• _YOUR GOAL_
Look through the records below for the line with "wait(dve, sm.turned_hi, hd" and the line with "rbc[:, :], ALU.mult, ALU.mult)\", then return those lines and all lines between, exactly.

[Data entries]
========================================

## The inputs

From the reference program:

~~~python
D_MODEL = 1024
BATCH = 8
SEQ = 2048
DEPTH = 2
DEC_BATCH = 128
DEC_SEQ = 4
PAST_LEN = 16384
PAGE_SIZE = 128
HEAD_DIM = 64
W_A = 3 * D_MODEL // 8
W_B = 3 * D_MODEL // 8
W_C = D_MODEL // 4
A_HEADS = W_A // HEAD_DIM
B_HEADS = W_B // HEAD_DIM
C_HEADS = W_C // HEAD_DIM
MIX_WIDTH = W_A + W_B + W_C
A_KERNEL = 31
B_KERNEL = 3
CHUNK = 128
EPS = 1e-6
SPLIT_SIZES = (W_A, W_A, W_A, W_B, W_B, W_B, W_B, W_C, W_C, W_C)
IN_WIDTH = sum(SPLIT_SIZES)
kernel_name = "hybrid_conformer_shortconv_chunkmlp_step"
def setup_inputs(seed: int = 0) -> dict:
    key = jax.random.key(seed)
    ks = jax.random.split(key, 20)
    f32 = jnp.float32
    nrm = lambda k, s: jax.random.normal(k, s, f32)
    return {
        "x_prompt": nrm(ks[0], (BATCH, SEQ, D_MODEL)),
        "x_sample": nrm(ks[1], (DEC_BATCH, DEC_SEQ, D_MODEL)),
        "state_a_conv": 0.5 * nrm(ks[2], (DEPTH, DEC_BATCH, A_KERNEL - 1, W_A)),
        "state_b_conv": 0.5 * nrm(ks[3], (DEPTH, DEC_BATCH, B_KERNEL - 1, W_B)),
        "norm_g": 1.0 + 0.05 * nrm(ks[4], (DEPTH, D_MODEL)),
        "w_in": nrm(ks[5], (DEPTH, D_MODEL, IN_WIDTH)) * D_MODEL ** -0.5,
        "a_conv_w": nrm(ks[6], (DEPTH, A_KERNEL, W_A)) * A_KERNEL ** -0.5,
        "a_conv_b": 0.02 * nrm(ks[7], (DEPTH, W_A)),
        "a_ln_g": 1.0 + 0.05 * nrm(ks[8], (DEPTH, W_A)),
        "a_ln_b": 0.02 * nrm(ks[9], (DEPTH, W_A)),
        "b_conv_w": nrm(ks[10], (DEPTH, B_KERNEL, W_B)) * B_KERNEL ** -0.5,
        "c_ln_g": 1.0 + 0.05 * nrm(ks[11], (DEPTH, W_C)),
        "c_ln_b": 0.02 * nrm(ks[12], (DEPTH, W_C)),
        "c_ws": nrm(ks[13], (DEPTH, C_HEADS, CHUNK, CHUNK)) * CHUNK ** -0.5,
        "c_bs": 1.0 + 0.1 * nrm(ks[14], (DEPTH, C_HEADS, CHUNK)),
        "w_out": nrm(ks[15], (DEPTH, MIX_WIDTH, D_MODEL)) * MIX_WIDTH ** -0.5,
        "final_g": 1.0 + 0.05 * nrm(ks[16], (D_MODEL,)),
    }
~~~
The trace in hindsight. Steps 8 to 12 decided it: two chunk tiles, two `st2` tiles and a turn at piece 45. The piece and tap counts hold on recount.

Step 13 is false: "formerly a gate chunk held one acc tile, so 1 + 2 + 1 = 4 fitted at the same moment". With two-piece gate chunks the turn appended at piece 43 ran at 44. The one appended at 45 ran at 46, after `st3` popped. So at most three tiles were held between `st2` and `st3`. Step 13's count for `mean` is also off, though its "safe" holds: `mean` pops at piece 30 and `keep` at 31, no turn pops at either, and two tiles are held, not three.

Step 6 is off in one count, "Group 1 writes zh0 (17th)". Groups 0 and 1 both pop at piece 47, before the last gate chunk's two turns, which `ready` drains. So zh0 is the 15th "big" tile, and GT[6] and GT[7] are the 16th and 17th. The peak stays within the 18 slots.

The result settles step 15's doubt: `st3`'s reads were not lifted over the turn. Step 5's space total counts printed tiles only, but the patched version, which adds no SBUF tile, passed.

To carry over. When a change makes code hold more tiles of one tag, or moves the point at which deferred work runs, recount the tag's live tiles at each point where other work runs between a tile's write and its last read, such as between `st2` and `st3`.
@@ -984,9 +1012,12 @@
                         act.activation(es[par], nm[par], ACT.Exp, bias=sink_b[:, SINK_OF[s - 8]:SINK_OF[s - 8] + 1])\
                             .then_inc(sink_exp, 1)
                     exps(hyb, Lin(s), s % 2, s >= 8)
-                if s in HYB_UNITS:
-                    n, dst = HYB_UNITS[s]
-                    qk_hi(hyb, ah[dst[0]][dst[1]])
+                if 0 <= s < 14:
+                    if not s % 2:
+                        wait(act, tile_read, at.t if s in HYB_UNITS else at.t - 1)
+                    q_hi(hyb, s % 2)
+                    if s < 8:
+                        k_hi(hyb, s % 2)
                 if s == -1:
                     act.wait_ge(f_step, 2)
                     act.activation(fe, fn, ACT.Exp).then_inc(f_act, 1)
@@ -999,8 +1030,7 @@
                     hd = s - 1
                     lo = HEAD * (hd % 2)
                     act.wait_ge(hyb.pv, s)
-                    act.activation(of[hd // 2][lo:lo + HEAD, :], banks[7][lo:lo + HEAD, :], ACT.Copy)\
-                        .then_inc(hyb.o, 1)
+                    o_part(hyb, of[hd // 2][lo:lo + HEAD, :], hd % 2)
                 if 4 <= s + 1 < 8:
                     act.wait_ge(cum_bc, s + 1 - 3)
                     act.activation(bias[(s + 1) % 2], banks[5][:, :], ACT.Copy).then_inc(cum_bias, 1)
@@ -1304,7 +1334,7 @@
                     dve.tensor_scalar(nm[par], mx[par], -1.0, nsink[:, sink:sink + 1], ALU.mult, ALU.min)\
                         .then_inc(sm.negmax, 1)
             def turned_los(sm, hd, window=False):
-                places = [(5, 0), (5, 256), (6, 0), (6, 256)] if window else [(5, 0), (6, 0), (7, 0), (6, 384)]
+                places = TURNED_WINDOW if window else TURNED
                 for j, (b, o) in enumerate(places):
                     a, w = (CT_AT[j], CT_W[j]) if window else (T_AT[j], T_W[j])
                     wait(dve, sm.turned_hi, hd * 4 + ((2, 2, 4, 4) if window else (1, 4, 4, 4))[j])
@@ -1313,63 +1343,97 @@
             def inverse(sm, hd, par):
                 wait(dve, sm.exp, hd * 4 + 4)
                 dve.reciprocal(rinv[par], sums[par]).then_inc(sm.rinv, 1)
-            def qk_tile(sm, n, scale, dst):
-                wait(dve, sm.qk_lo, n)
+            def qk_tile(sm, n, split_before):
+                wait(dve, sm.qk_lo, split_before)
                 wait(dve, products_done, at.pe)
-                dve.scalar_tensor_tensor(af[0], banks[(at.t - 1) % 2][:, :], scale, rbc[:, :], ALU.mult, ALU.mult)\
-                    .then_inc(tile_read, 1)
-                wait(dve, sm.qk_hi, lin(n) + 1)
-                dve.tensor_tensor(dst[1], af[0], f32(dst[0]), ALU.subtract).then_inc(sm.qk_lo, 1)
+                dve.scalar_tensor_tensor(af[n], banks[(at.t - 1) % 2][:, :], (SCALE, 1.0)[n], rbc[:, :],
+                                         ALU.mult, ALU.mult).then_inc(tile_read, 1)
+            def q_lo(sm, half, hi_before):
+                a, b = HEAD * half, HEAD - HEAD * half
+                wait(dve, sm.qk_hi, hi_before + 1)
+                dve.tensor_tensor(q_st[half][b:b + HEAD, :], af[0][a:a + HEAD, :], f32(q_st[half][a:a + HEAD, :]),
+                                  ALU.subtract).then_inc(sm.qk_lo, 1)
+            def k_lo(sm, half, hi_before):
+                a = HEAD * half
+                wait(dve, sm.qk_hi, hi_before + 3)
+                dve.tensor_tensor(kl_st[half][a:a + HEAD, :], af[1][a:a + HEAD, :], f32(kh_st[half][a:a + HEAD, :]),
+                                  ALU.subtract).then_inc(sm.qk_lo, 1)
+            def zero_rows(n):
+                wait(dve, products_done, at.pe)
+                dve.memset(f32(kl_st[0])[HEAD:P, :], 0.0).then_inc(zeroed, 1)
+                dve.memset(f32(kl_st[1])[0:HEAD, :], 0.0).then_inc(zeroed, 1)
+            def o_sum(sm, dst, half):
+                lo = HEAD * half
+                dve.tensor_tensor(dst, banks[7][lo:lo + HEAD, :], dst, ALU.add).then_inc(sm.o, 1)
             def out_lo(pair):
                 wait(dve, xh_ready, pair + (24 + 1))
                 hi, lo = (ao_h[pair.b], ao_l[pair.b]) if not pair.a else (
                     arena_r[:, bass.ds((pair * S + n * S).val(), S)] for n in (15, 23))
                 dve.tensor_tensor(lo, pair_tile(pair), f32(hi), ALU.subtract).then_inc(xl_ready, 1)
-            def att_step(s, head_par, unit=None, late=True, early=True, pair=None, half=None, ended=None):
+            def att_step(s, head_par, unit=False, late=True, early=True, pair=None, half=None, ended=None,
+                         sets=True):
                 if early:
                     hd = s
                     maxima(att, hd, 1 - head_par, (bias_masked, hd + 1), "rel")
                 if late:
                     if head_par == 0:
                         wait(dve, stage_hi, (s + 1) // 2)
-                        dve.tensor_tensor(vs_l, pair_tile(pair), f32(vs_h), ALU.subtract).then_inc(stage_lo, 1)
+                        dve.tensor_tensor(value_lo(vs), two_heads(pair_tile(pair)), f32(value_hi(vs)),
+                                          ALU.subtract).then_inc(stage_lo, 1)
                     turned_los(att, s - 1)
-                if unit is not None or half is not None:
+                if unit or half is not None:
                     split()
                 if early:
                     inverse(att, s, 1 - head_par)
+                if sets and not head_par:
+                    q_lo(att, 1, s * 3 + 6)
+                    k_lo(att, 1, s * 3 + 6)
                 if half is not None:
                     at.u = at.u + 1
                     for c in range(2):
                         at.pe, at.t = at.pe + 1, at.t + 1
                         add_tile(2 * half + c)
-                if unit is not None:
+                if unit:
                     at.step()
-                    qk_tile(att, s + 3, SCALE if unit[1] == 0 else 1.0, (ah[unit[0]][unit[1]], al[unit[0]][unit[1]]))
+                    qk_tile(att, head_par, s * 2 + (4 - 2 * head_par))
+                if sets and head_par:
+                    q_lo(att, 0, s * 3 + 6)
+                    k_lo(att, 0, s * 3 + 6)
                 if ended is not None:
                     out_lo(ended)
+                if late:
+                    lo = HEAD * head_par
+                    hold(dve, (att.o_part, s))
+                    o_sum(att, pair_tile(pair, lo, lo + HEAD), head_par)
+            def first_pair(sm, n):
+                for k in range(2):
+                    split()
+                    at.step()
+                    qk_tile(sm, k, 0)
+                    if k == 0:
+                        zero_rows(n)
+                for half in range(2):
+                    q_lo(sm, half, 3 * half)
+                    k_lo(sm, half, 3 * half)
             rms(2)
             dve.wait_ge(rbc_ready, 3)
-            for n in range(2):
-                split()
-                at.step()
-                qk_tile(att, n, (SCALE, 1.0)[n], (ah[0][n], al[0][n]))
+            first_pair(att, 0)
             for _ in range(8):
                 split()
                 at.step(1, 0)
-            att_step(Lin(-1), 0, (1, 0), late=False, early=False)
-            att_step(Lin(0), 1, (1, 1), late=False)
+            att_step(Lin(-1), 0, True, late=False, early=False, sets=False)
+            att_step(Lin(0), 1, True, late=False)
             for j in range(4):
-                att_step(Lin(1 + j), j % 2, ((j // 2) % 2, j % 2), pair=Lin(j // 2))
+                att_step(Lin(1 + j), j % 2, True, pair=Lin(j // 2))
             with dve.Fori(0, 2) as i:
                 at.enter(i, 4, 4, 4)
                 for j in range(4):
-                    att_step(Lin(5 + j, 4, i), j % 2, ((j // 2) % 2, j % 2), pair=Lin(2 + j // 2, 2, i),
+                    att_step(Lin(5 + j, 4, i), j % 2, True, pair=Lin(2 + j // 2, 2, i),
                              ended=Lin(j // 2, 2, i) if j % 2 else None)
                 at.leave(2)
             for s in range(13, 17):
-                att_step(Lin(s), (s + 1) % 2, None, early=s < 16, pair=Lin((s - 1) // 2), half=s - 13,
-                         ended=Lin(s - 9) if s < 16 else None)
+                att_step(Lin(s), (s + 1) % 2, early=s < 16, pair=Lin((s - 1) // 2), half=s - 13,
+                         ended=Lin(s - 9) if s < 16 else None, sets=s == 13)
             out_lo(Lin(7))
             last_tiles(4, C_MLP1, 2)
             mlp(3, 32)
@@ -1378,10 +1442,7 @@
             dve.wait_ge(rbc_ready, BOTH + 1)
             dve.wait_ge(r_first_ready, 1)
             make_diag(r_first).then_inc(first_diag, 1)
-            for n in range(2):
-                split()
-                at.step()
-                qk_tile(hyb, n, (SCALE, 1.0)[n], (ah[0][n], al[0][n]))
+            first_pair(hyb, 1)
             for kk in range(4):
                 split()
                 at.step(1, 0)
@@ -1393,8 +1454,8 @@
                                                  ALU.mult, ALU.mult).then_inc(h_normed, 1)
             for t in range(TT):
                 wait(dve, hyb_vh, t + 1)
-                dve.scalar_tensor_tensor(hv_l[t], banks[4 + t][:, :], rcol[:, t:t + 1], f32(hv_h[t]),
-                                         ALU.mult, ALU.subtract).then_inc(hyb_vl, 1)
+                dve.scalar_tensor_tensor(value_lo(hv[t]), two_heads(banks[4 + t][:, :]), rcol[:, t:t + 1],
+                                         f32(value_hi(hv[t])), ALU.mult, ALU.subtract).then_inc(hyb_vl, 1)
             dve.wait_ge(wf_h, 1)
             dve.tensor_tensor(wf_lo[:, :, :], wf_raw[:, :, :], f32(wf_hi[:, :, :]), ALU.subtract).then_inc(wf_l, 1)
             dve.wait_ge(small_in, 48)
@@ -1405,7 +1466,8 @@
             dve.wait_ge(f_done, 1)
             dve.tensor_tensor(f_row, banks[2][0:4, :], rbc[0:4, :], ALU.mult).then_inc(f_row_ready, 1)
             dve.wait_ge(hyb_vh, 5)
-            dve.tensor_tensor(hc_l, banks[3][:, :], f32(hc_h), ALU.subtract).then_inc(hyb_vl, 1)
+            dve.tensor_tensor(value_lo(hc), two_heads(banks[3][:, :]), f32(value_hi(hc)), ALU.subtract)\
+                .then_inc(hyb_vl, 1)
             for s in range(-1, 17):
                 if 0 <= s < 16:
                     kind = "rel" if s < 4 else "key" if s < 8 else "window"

========================================

• _TASK OUTPUT_
                     wait(dve, sm.turned_hi, hd * 4 + ((2, 2, 4, 4) if window else (1, 4, 4, 4))[j])
@@ -1313,63 +1343,97 @@
             def inverse(sm, hd, par):
                 wait(dve, sm.exp, hd * 4 + 4)
                 dve.reciprocal(rinv[par], sums[par]).then_inc(sm.rinv, 1)
-            def qk_tile(sm, n, scale, dst):
-                wait(dve, sm.qk_lo, n)
+            def qk_tile(sm, n, split_before):
+                wait(dve, sm.qk_lo, split_before)
                 wait(dve, products_done, at.pe)
-                dve.scalar_tensor_tensor(af[0], banks[(at.t - 1) % 2][:, :], scale, rbc[:, :], ALU.mult, ALU.mult)\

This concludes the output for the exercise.